== Dataset records ==
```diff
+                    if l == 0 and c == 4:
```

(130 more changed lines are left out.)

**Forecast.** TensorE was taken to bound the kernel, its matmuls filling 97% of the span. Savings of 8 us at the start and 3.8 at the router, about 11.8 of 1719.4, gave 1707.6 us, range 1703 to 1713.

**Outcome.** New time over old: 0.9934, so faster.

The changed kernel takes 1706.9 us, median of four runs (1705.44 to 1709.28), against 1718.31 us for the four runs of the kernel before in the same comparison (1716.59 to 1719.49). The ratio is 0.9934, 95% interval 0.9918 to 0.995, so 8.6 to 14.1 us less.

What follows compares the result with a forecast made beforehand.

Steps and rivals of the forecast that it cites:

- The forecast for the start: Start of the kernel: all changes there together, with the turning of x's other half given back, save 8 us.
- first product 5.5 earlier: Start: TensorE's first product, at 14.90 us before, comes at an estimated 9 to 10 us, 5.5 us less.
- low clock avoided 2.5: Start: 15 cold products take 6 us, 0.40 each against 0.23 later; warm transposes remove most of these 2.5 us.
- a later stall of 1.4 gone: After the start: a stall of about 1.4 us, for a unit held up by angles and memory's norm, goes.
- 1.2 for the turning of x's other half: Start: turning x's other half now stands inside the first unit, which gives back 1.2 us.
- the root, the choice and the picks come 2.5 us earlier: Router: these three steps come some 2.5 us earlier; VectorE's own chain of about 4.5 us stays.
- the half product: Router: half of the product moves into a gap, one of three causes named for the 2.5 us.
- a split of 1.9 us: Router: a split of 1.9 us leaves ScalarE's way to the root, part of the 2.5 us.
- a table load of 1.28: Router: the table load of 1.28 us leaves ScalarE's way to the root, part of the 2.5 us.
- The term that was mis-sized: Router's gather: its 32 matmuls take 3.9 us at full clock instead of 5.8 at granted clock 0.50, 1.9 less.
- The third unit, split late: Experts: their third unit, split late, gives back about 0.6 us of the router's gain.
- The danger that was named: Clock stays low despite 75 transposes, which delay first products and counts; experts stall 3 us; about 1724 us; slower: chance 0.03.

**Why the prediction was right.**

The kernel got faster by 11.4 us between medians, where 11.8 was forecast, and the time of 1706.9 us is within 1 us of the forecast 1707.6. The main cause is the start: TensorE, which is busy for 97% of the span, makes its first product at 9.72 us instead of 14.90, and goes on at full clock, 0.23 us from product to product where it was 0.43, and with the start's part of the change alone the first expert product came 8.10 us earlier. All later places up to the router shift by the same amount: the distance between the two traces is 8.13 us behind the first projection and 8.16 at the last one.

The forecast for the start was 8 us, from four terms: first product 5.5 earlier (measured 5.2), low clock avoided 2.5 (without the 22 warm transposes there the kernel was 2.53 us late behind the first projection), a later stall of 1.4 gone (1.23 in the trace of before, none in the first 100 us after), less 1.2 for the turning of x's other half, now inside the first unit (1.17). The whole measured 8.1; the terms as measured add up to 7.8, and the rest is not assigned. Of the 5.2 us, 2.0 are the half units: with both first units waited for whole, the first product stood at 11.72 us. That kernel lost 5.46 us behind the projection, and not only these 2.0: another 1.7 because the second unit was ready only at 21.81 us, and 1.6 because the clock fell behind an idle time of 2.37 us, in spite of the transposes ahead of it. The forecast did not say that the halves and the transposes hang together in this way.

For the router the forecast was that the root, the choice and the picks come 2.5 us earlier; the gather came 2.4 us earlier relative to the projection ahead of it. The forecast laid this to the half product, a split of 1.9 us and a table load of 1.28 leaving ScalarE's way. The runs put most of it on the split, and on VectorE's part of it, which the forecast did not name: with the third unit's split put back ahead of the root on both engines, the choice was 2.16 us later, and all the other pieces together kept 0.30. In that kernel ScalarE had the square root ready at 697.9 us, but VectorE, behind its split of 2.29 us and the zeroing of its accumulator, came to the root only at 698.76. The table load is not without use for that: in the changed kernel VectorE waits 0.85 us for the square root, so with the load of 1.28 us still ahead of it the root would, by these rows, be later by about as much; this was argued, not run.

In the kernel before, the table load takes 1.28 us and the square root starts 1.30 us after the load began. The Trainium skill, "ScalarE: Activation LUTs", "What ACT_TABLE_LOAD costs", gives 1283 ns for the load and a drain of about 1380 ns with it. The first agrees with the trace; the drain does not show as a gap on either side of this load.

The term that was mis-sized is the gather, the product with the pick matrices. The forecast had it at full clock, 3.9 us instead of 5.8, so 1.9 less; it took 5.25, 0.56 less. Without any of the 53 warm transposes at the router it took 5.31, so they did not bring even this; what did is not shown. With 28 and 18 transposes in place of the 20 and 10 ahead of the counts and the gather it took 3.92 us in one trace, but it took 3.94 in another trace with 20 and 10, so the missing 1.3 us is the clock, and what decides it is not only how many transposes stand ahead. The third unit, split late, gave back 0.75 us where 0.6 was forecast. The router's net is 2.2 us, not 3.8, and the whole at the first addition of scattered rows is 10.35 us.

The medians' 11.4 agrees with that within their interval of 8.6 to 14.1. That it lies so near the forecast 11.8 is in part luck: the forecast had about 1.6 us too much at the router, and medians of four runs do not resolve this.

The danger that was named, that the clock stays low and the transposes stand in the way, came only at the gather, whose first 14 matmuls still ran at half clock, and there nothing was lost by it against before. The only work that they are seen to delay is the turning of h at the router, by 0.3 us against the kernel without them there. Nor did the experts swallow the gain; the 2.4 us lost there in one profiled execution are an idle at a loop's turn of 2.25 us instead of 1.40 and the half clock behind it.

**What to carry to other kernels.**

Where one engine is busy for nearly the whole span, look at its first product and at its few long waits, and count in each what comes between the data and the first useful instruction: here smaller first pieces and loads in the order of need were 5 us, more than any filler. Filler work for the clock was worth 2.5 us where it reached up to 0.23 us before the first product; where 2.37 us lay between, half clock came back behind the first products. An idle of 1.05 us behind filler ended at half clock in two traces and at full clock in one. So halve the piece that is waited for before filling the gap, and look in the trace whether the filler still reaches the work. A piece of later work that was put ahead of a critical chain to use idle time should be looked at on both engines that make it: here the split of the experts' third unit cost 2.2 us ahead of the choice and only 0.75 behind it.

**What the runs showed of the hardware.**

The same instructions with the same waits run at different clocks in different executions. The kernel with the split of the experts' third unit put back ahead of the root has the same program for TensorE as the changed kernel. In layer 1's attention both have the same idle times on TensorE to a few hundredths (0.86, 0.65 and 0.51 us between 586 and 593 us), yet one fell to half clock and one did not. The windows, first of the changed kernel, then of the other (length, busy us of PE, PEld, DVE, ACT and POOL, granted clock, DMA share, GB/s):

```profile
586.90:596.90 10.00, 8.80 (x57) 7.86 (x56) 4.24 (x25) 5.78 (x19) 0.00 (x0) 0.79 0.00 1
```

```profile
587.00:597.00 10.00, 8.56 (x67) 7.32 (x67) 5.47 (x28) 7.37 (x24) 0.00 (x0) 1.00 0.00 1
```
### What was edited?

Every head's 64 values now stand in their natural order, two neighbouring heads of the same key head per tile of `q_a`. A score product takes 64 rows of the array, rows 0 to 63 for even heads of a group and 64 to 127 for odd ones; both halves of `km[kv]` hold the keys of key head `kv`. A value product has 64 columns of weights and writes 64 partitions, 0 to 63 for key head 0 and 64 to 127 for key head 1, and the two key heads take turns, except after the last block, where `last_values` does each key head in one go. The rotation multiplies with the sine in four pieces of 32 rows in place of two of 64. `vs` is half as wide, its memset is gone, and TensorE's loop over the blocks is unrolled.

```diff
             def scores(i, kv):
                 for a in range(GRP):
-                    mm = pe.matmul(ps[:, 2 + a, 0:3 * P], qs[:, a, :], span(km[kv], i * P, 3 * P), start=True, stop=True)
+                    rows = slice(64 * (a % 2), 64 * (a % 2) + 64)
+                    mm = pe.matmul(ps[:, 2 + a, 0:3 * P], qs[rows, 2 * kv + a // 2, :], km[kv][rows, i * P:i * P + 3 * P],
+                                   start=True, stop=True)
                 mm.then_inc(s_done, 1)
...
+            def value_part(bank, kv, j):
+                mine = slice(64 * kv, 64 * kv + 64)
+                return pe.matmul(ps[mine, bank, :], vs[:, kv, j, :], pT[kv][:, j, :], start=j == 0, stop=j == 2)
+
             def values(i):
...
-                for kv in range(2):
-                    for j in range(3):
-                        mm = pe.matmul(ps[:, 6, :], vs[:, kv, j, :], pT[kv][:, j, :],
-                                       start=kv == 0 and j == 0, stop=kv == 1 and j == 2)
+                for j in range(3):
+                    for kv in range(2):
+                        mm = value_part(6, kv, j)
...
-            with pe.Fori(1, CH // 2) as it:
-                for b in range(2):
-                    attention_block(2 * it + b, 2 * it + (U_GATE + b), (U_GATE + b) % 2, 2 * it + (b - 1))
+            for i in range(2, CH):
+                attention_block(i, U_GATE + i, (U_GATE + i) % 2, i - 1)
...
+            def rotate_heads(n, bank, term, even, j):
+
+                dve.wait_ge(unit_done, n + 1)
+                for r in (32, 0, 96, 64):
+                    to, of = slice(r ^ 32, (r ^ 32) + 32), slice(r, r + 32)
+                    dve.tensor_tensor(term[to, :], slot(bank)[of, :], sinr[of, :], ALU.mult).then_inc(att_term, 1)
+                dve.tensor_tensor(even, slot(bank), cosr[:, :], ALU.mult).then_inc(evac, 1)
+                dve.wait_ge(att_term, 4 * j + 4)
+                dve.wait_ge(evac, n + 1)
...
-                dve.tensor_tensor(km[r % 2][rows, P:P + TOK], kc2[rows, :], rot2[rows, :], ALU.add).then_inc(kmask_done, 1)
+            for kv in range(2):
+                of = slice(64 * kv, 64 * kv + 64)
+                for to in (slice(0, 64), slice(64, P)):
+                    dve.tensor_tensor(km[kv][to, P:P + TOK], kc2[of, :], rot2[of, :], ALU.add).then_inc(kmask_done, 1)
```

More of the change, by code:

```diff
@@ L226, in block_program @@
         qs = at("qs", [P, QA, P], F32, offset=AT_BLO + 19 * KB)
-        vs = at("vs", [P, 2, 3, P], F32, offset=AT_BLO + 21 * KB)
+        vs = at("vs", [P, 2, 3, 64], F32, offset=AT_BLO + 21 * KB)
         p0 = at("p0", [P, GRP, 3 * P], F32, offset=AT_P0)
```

---

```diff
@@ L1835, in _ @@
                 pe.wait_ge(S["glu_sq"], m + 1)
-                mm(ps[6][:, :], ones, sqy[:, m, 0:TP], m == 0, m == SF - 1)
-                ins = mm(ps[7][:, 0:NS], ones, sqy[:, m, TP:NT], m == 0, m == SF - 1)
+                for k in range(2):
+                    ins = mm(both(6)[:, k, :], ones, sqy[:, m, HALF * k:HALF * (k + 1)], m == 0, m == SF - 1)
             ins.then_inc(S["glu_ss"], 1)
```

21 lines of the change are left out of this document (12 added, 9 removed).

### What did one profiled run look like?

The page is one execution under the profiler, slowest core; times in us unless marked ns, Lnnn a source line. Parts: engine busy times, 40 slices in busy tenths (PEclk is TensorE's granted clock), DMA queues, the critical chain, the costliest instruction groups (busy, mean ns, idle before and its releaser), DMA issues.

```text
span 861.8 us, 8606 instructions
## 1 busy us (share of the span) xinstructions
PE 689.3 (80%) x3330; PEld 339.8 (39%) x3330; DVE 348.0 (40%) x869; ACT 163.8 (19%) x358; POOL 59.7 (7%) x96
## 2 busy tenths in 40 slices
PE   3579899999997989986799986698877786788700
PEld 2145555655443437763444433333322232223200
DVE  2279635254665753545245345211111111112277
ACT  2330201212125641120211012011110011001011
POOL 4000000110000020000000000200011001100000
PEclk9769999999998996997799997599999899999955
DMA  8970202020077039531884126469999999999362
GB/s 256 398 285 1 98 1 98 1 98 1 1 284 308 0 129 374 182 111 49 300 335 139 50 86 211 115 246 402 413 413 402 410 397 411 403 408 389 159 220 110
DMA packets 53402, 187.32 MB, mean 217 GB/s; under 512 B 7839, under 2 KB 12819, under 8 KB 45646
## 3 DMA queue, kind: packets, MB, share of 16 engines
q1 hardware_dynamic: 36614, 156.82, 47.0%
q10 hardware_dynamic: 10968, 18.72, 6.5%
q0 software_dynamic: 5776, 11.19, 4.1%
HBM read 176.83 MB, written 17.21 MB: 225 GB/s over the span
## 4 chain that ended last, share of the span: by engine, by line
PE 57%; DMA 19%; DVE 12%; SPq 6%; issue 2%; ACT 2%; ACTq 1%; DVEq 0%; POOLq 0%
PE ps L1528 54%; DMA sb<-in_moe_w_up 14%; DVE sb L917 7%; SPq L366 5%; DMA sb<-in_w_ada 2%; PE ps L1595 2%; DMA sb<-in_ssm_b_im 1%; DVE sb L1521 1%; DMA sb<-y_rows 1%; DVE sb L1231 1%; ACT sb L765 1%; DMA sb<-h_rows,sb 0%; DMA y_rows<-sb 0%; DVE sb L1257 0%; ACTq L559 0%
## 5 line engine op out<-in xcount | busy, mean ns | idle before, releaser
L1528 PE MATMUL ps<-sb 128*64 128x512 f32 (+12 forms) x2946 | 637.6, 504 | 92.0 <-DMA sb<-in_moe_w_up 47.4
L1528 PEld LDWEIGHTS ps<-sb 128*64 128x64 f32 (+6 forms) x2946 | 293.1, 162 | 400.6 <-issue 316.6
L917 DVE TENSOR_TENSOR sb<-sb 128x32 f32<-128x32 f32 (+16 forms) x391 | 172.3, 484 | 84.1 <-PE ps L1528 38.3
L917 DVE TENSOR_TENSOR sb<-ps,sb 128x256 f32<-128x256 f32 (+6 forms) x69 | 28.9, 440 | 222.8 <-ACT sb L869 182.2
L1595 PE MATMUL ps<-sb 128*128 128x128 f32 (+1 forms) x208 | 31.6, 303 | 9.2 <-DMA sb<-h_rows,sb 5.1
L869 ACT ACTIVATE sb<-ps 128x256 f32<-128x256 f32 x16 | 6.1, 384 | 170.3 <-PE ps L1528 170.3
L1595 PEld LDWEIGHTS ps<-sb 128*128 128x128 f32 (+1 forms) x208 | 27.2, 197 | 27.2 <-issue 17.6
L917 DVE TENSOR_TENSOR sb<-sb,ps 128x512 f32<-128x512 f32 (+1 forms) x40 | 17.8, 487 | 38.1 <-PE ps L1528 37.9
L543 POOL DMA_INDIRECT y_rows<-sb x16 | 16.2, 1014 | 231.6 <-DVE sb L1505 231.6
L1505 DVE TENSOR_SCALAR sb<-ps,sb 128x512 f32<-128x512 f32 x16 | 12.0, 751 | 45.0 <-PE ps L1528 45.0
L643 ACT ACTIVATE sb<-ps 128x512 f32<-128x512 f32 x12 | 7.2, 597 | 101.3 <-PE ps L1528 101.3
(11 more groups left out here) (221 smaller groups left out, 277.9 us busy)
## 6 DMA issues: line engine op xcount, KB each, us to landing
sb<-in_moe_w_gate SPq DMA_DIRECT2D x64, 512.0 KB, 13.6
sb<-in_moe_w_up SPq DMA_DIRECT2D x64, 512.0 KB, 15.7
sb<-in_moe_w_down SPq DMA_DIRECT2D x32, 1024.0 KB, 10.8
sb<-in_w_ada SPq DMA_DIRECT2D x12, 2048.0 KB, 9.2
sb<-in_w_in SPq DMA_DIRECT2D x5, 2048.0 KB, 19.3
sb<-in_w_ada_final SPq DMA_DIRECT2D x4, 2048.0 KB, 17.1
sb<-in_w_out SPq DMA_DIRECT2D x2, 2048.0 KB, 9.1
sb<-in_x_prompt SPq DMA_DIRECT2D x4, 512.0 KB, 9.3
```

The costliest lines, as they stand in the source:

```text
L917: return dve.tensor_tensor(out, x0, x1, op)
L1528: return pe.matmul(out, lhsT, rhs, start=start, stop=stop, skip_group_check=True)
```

== What this task involves ==
Word for word, restate the lines above from the line containing "- a table load" through the line containing "- The third", with both included and nothing else.

== Answer box ==
- a table load of 1.28: Router: the table load of 1.28 us leaves ScalarE's way to the root, part of the 2.5 us.
- The term that was mis-sized: Router's gather: its 32 matmuls take 3.9 us at full clock instead of 5.8 at granted clock 0.50, 1.9 less.
- The third unit, split late: Experts: their third unit, split late, gives back about 0.6 us of the router's gain.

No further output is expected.